**SUPPLIED ENTRIES**
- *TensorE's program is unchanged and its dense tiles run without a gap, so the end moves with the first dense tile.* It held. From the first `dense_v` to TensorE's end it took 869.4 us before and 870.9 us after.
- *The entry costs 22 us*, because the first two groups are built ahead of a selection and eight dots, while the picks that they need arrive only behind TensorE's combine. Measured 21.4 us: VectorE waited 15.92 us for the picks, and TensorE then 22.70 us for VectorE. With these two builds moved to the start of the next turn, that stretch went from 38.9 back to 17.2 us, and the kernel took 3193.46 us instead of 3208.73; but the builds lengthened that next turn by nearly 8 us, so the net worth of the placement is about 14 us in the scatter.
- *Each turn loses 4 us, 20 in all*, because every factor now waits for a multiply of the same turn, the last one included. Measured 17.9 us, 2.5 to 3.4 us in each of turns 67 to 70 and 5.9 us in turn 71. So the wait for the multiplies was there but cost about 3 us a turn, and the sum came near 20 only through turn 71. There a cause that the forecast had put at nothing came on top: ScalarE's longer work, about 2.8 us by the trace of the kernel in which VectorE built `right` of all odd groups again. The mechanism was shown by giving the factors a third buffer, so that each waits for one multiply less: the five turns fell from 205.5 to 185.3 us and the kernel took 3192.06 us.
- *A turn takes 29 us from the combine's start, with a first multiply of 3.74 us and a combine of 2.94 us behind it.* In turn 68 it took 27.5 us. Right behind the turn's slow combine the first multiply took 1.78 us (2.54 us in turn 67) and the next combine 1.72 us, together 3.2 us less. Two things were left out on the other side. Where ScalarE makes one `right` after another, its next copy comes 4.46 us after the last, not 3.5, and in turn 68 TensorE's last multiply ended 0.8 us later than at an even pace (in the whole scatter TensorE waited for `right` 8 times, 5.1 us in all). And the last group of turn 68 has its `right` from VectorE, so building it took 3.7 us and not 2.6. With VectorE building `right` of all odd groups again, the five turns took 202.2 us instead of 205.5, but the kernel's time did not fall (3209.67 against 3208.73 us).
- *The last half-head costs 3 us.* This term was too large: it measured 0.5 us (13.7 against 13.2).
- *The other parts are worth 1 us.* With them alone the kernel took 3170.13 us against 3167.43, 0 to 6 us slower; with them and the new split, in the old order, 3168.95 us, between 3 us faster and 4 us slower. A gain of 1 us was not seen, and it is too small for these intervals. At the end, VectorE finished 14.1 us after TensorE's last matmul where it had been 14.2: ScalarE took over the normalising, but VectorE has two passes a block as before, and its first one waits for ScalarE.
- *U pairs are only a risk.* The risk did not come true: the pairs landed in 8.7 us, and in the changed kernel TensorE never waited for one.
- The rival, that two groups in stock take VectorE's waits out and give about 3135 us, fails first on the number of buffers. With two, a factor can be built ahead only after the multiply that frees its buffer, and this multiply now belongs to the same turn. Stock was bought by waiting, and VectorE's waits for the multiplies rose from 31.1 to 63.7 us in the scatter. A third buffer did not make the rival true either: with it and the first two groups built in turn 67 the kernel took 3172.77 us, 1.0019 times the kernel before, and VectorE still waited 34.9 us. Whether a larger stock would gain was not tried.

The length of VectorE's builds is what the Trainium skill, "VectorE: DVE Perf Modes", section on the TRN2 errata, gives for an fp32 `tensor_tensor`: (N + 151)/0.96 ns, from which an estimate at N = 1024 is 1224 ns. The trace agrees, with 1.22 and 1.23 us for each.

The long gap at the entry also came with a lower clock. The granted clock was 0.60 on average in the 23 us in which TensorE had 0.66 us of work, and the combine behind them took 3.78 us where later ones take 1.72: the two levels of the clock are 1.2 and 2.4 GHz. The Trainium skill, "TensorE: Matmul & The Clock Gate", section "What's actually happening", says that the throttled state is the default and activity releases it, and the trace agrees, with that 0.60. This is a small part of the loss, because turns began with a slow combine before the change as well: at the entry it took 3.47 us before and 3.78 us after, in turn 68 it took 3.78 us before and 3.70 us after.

**ACTIVITY**
Beginning with the first line above, could you copy every line exactly, up to and including the one with "- *Each turn"?

**ANSWER BOX**
- *TensorE's program is unchanged and its dense tiles run without a gap, so the end moves with the first dense tile.* It held. From the first `dense_v` to TensorE's end it took 869.4 us before and 870.9 us after.
- *The entry costs 22 us*, because the first two groups are built ahead of a selection and eight dots, while the picks that they need arrive only behind TensorE's combine. Measured 21.4 us: VectorE waited 15.92 us for the picks, and TensorE then 22.70 us for VectorE. With these two builds moved to the start of the next turn, that stretch went from 38.9 back to 17.2 us, and the kernel took 3193.46 us instead of 3208.73; but the builds lengthened that next turn by nearly 8 us, so the net worth of the placement is about 14 us in the scatter.
- *Each turn loses 4 us, 20 in all*, because every factor now waits for a multiply of the same turn, the last one included. Measured 17.9 us, 2.5 to 3.4 us in each of turns 67 to 70 and 5.9 us in turn 71. So the wait for the multiplies was there but cost about 3 us a turn, and the sum came near 20 only through turn 71. There a cause that the forecast had put at nothing came on top: ScalarE's longer work, about 2.8 us by the trace of the kernel in which VectorE built `right` of all odd groups again. The mechanism was shown by giving the factors a third buffer, so that each waits for one multiply less: the five turns fell from 205.5 to 185.3 us and the kernel took 3192.06 us.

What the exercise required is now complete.